PROVIDED DATA Start Marker
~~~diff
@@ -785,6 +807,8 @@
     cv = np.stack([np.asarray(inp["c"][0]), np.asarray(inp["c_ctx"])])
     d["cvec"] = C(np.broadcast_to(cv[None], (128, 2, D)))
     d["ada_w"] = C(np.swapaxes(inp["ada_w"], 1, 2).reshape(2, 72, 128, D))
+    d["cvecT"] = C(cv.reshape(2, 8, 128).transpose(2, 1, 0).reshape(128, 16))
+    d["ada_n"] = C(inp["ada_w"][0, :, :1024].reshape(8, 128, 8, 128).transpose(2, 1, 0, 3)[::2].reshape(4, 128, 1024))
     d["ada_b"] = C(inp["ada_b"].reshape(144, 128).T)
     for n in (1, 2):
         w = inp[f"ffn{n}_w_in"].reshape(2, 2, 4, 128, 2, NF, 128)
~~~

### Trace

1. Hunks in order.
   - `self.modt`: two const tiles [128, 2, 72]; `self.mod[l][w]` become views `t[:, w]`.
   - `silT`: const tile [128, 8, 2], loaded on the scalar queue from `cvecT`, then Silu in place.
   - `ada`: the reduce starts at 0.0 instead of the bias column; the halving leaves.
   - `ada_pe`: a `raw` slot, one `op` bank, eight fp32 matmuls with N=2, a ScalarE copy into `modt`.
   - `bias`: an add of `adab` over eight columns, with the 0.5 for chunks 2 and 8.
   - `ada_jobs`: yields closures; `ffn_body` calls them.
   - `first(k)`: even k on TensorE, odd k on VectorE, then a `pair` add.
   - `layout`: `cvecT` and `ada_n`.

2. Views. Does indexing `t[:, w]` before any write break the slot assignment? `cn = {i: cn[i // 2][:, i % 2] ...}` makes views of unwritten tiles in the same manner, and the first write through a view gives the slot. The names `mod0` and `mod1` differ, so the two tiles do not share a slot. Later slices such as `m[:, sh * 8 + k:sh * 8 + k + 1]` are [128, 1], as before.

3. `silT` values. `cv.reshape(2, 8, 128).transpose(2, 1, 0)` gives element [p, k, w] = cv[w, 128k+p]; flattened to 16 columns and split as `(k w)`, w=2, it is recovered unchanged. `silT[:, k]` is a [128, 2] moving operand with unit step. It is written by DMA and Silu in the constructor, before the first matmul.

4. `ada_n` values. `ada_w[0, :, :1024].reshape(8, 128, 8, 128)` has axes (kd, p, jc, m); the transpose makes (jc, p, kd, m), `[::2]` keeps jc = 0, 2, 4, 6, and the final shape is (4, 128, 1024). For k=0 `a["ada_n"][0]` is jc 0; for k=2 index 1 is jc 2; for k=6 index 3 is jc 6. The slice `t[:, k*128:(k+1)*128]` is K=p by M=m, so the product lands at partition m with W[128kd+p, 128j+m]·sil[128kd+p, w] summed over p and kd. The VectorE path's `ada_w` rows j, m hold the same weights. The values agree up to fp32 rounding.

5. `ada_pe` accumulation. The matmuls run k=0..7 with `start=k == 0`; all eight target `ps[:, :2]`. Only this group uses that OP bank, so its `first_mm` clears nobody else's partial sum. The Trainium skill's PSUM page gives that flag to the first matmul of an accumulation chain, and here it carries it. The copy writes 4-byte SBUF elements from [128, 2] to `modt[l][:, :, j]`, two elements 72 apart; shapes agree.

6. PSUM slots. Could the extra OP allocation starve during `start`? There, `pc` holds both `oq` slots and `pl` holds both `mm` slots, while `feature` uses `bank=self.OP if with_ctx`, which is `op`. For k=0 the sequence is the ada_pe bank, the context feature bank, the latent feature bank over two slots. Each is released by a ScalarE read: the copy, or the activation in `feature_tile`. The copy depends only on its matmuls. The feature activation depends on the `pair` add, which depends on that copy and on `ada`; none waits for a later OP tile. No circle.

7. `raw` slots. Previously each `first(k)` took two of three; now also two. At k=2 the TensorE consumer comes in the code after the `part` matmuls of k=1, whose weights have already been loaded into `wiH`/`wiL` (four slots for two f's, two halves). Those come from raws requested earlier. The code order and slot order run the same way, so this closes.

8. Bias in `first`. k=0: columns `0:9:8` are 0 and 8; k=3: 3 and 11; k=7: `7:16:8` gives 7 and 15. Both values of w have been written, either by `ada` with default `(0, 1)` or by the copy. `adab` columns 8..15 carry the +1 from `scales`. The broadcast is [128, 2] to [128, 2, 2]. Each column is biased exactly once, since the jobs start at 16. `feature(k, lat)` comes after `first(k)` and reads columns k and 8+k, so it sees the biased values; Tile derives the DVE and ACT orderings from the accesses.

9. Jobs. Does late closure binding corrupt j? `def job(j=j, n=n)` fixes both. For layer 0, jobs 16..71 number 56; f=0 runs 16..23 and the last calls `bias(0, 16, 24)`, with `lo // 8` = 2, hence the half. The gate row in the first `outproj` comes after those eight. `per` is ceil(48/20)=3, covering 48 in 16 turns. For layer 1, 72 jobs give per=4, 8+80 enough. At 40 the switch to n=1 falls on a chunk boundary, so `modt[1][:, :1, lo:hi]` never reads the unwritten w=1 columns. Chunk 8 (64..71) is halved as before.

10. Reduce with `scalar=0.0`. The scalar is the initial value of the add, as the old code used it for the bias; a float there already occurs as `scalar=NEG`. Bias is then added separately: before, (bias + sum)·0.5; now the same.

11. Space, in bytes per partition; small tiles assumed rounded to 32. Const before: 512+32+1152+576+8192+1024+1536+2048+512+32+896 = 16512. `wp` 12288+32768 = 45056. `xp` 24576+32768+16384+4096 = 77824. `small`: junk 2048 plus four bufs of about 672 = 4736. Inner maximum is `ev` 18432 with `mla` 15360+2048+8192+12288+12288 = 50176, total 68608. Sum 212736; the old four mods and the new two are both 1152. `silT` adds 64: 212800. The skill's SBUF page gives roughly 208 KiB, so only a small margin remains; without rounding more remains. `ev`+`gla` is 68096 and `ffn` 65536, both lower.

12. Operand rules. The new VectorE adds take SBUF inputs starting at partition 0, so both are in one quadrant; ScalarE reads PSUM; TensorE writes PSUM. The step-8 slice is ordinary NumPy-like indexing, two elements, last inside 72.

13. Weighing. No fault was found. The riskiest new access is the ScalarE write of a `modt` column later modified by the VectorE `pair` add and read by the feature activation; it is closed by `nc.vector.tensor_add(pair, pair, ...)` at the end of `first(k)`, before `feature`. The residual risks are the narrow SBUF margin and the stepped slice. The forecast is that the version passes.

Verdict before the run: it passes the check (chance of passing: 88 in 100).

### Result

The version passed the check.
PROVIDED DATA End Marker
● **TASK GOAL**: Please set down all the data word for word.

● **PROBLEM SOLUTION**:
~~~diff
@@ -785,6 +807,8 @@
     cv = np.stack([np.asarray(inp["c"][0]), np.asarray(inp["c_ctx"])])
     d["cvec"] = C(np.broadcast_to(cv[None], (128, 2, D)))
     d["ada_w"] = C(np.swapaxes(inp["ada_w"], 1, 2).reshape(2, 72, 128, D))
+    d["cvecT"] = C(cv.reshape(2, 8, 128).transpose(2, 1, 0).reshape(128, 16))
+    d["ada_n"] = C(inp["ada_w"][0, :, :1024].reshape(8, 128, 8, 128).transpose(2, 1, 0, 3)[::2].reshape(4, 128, 1024))
     d["ada_b"] = C(inp["ada_b"].reshape(144, 128).T)
     for n in (1, 2):
         w = inp[f"ffn{n}_w_in"].reshape(2, 2, 4, 128, 2, NF, 128)
~~~

### Trace

1. Hunks in order.
   - `self.modt`: two const tiles [128, 2, 72]; `self.mod[l][w]` become views `t[:, w]`.
   - `silT`: const tile [128, 8, 2], loaded on the scalar queue from `cvecT`, then Silu in place.
   - `ada`: the reduce starts at 0.0 instead of the bias column; the halving leaves.
   - `ada_pe`: a `raw` slot, one `op` bank, eight fp32 matmuls with N=2, a ScalarE copy into `modt`.
   - `bias`: an add of `adab` over eight columns, with the 0.5 for chunks 2 and 8.
   - `ada_jobs`: yields closures; `ffn_body` calls them.
   - `first(k)`: even k on TensorE, odd k on VectorE, then a `pair` add.
   - `layout`: `cvecT` and `ada_n`.

2. Views. Does indexing `t[:, w]` before any write break the slot assignment? `cn = {i: cn[i // 2][:, i % 2] ...}` makes views of unwritten tiles in the same manner, and the first write through a view gives the slot. The names `mod0` and `mod1` differ, so the two tiles do not share a slot. Later slices such as `m[:, sh * 8 + k:sh * 8 + k + 1]` are [128, 1], as before.

3. `silT` values. `cv.reshape(2, 8, 128).transpose(2, 1, 0)` gives element [p, k, w] = cv[w, 128k+p]; flattened to 16 columns and split as `(k w)`, w=2, it is recovered unchanged. `silT[:, k]` is a [128, 2] moving operand with unit step. It is written by DMA and Silu in the constructor, before the first matmul.

4. `ada_n` values. `ada_w[0, :, :1024].reshape(8, 128, 8, 128)` has axes (kd, p, jc, m); the transpose makes (jc, p, kd, m), `[::2]` keeps jc = 0, 2, 4, 6, and the final shape is (4, 128, 1024). For k=0 `a["ada_n"][0]` is jc 0; for k=2 index 1 is jc 2; for k=6 index 3 is jc 6. The slice `t[:, k*128:(k+1)*128]` is K=p by M=m, so the product lands at partition m with W[128kd+p, 128j+m]·sil[128kd+p, w] summed over p and kd. The VectorE path's `ada_w` rows j, m hold the same weights. The values agree up to fp32 rounding.

5. `ada_pe` accumulation. The matmuls run k=0..7 with `start=k == 0`; all eight target `ps[:, :2]`. Only this group uses that OP bank, so its `first_mm` clears nobody else's partial sum. The Trainium skill's PSUM page gives that flag to the first matmul of an accumulation chain, and here it carries it. The copy writes 4-byte SBUF elements from [128, 2] to `modt[l][:, :, j]`, two elements 72 apart; shapes agree.

6. PSUM slots. Could the extra OP allocation starve during `start`? There, `pc` holds both `oq` slots and `pl` holds both `mm` slots, while `feature` uses `bank=self.OP if with_ctx`, which is `op`. For k=0 the sequence is the ada_pe bank, the context feature bank, the latent feature bank over two slots. Each is released by a ScalarE read: the copy, or the activation in `feature_tile`. The copy depends only on its matmuls. The feature activation depends on the `pair` add, which depends on that copy and on `ada`; none waits for a later OP tile. No circle.

7. `raw` slots. Previously each `first(k)` took two of three; now also two. At k=2 the TensorE consumer comes in the code after the `part` matmuls of k=1, whose weights have already been loaded into `wiH`/`wiL` (four slots for two f's, two halves). Those come from raws requested earlier. The code order and slot order run the same way, so this closes.

8. Bias in `first`. k=0: columns `0:9:8` are 0 and 8; k=3: 3 and 11; k=7: `7:16:8` gives 7 and 15. Both values of w have been written, either by `ada` with default `(0, 1)` or by the copy. `adab` columns 8..15 carry the +1 from `scales`. The broadcast is [128, 2] to [128, 2, 2]. Each column is biased exactly once, since the jobs start at 16. `feature(k, lat)` comes after `first(k)` and reads columns k and 8+k, so it sees the biased values; Tile derives the DVE and ACT orderings from the accesses.

9. Jobs. Does late closure binding corrupt j? `def job(j=j, n=n)` fixes both. For layer 0, jobs 16..71 number 56; f=0 runs 16..23 and the last calls `bias(0, 16, 24)`, with `lo // 8` = 2, hence the half. The gate row in the first `outproj` comes after those eight. `per` is ceil(48/20)=3, covering 48 in 16 turns. For layer 1, 72 jobs give per=4, 8+80 enough. At 40 the switch to n=1 falls on a chunk boundary, so `modt[1][:, :1, lo:hi]` never reads the unwritten w=1 columns. Chunk 8 (64..71) is halved as before.

10. Reduce with `scalar=0.0`. The scalar is the initial value of the add, as the old code used it for the bias; a float there already occurs as `scalar=NEG`. Bias is then added separately: before, (bias + sum)·0.5; now the same.

11. Space, in bytes per partition; small tiles assumed rounded to 32. Const before: 512+32+1152+576+8192+1024+1536+2048+512+32+896 = 16512. `wp` 12288+32768 = 45056. `xp` 24576+32768+16384+4096 = 77824. `small`: junk 2048 plus four bufs of about 672 = 4736. Inner maximum is `ev` 18432 with `mla` 15360+2048+8192+12288+12288 = 50176, total 68608. Sum 212736; the old four mods and the new two are both 1152. `silT` adds 64: 212800. The skill's SBUF page gives roughly 208 KiB, so only a small margin remains; without rounding more remains. `ev`+`gla` is 68096 and `ffn` 65536, both lower.

12. Operand rules. The new VectorE adds take SBUF inputs starting at partition 0, so both are in one quadrant; ScalarE reads PSUM; TensorE writes PSUM. The step-8 slice is ordinary NumPy-like indexing, two elements, last inside 72.

13. Weighing. No fault was found. The riskiest new access is the ScalarE write of a `modt` column later modified by the VectorE `pair` add and read by the feature activation; it is closed by `nc.vector.tensor_add(pair, pair, ...)` at the end of `first(k)`, before `feature`. The residual risks are the narrow SBUF margin and the stepped slice. The forecast is that the version passes.

Verdict before the run: it passes the check (chance of passing: 88 in 100).

### Result

The version passed the check.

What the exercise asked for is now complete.